THE DATA:
——

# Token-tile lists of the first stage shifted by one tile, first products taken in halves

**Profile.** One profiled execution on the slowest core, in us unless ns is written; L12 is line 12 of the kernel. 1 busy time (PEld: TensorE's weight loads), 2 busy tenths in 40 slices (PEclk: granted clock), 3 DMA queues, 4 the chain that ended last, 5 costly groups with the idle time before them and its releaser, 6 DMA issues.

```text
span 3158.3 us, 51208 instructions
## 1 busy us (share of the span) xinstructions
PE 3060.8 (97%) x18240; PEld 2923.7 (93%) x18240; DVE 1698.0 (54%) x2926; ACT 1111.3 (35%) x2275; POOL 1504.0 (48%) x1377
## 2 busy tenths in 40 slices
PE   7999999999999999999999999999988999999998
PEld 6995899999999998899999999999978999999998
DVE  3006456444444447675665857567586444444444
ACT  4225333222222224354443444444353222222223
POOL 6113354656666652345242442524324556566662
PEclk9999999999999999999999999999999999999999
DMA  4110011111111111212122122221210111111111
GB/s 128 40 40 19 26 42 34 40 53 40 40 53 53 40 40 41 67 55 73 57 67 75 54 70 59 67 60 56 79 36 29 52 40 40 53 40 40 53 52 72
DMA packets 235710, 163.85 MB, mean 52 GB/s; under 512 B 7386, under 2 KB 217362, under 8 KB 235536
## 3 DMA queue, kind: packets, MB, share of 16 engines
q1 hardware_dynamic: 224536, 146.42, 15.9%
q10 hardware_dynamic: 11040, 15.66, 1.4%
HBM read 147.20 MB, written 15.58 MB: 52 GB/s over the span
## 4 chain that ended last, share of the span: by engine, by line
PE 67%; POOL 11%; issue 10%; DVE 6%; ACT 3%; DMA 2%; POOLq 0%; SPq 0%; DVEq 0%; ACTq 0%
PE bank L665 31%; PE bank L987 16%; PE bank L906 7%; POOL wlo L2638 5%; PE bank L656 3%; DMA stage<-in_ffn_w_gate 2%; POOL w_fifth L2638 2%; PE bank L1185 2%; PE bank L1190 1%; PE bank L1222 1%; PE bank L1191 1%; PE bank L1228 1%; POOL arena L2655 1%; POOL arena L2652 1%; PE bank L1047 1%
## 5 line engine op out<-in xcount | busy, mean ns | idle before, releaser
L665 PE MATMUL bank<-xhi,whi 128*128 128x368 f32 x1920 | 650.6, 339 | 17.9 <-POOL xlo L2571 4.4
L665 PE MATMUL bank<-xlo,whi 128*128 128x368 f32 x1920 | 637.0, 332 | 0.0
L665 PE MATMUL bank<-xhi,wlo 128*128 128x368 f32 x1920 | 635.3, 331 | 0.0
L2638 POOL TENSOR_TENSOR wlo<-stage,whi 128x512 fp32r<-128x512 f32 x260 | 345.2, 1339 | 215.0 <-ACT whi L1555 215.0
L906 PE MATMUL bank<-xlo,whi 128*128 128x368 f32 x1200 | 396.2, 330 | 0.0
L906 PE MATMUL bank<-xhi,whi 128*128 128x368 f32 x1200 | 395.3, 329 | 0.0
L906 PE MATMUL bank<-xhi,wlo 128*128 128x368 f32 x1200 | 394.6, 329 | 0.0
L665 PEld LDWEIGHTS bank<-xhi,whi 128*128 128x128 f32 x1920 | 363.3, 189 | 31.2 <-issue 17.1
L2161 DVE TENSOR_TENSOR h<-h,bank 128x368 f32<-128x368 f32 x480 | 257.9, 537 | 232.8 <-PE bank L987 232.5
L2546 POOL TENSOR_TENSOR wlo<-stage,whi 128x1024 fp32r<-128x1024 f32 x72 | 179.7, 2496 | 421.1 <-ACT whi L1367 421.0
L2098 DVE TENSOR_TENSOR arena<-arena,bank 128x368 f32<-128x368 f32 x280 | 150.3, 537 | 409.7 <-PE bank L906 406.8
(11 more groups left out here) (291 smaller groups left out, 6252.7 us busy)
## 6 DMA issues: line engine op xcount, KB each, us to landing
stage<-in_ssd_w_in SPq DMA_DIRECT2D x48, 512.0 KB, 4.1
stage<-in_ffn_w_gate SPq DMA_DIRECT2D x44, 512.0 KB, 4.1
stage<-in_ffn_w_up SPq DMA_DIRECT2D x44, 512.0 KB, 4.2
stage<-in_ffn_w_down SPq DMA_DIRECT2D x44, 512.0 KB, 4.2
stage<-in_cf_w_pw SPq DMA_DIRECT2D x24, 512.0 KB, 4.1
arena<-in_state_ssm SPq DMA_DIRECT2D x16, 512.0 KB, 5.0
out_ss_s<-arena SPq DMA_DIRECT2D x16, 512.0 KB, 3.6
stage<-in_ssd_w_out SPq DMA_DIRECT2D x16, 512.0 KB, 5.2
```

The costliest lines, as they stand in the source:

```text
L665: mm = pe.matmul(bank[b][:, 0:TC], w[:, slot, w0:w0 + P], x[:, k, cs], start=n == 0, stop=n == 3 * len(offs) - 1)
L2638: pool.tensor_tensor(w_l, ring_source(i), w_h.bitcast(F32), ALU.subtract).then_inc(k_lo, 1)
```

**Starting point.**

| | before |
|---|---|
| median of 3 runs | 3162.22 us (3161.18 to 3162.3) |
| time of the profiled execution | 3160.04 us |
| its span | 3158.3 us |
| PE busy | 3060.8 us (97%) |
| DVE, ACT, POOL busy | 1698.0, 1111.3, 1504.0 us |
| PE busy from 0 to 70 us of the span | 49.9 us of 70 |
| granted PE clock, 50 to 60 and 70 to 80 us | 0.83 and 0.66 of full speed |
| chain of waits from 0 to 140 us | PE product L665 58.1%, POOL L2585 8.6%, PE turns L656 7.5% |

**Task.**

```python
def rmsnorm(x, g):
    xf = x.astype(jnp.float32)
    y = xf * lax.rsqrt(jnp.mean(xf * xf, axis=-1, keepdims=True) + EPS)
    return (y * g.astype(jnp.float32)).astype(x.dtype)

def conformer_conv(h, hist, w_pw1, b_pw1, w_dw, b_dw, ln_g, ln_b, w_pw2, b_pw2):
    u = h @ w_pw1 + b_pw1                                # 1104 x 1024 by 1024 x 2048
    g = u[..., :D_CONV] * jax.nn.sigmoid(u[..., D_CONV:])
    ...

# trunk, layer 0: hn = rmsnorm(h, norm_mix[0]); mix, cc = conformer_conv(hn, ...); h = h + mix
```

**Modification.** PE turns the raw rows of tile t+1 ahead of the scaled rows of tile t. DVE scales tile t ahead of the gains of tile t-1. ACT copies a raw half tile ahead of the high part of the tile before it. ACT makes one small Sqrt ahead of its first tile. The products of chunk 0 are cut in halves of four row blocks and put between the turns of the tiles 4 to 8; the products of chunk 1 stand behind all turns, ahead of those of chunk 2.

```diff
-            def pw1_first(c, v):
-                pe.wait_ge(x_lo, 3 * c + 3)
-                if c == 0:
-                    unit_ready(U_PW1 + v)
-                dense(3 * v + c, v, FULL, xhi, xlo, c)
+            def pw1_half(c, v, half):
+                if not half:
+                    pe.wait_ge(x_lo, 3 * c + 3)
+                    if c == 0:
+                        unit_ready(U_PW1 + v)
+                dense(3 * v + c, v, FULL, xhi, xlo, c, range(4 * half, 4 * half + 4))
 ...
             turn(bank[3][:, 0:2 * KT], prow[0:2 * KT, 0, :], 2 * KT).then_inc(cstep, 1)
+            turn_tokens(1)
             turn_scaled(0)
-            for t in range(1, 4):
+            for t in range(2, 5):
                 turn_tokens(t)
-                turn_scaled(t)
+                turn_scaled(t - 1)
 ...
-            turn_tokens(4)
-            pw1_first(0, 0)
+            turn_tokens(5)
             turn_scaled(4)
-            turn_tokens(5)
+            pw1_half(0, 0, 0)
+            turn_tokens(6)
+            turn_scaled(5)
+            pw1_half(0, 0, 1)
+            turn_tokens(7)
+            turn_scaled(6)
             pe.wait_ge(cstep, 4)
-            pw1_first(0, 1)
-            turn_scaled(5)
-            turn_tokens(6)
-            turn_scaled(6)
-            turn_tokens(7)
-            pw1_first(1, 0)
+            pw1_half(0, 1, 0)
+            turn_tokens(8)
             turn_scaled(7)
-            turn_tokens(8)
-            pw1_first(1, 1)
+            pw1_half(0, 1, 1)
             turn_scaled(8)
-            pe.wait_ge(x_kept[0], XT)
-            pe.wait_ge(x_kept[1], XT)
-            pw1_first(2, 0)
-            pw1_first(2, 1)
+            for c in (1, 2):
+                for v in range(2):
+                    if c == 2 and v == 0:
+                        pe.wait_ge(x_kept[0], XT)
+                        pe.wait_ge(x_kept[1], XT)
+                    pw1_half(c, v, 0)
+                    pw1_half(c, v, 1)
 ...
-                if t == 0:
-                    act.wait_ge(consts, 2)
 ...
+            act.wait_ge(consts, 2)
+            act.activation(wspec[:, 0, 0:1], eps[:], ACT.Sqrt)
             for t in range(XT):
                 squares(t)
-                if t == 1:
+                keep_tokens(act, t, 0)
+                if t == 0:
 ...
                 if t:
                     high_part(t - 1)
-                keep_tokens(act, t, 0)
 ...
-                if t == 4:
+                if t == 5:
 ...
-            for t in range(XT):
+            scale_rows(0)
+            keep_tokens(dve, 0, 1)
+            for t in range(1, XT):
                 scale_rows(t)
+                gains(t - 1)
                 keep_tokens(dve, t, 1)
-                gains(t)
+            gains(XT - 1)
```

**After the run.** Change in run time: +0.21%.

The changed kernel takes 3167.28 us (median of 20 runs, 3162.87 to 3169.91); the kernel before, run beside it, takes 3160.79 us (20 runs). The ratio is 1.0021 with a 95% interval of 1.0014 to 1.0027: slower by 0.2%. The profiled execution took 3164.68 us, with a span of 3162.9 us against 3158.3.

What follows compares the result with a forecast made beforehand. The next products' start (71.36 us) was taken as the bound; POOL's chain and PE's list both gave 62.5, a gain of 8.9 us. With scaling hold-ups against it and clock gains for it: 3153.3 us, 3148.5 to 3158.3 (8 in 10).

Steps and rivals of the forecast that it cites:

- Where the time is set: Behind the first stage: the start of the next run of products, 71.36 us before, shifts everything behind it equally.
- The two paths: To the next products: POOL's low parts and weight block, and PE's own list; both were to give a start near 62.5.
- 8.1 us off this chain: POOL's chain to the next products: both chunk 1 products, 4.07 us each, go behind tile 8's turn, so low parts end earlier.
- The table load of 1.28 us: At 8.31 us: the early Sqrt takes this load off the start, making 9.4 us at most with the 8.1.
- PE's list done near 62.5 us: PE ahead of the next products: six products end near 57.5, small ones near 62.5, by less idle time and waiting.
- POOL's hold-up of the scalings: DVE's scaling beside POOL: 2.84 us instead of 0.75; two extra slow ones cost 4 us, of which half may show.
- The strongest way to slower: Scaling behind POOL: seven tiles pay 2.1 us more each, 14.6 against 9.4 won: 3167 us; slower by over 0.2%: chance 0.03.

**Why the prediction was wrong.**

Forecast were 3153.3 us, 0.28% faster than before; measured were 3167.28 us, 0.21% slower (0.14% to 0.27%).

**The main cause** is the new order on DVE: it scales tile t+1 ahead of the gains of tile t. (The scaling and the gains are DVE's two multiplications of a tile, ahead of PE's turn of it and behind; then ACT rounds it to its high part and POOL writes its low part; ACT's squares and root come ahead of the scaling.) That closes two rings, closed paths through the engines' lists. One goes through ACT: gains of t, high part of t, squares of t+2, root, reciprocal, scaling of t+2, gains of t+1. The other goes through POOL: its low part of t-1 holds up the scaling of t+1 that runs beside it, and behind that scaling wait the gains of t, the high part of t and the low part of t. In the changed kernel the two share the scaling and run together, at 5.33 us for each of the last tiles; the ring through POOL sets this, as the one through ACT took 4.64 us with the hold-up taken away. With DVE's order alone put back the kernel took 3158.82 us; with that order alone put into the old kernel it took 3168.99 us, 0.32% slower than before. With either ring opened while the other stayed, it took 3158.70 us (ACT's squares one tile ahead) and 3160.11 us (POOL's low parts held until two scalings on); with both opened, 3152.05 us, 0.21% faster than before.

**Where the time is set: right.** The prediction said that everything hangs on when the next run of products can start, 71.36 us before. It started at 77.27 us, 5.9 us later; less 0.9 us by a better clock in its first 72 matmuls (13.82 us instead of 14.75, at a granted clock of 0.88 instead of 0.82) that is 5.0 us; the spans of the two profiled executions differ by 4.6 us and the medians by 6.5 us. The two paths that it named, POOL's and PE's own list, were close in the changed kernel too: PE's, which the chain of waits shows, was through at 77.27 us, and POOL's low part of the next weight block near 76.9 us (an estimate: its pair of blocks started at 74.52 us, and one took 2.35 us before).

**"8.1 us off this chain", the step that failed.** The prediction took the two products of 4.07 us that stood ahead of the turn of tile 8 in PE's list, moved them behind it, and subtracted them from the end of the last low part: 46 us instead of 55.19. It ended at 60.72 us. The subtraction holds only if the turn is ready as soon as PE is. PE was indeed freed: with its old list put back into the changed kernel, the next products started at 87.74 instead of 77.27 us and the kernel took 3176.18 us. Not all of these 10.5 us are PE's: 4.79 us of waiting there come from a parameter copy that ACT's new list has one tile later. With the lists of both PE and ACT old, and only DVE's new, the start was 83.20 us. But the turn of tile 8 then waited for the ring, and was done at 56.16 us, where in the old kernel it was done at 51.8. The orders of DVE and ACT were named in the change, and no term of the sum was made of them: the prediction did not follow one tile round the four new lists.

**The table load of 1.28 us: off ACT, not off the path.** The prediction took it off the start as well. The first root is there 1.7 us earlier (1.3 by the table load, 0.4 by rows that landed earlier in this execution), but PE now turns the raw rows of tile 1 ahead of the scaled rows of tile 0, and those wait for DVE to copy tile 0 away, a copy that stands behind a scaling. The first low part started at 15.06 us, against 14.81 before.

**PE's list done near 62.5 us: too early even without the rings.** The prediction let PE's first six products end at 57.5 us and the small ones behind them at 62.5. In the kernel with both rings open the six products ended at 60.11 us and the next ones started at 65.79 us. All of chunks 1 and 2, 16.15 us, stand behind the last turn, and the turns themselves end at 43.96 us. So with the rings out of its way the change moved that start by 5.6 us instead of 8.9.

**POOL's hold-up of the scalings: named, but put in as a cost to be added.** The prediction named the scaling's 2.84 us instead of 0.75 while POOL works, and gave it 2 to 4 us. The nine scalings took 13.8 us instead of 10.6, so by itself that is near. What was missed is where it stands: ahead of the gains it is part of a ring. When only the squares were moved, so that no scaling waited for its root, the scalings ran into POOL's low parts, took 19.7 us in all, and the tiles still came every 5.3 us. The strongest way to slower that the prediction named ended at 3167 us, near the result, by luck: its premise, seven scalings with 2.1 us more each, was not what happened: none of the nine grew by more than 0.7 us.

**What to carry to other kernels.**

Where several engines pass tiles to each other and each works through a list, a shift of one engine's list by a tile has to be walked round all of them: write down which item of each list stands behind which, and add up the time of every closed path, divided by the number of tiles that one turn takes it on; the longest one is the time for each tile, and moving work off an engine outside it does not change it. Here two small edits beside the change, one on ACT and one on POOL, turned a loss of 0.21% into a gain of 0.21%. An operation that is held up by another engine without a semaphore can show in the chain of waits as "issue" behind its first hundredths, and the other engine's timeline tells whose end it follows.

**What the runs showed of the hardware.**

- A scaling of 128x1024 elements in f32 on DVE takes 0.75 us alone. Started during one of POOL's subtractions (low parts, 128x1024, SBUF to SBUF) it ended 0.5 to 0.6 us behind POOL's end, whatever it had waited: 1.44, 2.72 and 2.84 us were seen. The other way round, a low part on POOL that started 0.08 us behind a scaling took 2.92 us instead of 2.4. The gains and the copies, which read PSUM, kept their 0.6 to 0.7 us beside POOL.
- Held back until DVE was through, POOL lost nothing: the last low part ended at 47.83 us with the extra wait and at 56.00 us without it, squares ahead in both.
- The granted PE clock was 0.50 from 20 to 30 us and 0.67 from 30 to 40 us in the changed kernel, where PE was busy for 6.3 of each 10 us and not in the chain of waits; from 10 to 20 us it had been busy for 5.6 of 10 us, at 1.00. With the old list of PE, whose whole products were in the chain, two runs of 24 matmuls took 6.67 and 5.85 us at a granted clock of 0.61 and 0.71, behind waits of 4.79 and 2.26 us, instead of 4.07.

——

THE TASK:
From the entries above, return exactly the line containing "Steps and rivals", the line containing "- Where the", and all lines between, and nothing else.

YOUR RESPONSE:
Steps and rivals of the forecast that it cites:

- Where the time is set: Behind the first stage: the start of the next run of products, 71.36 us before, shifts everything behind it equally.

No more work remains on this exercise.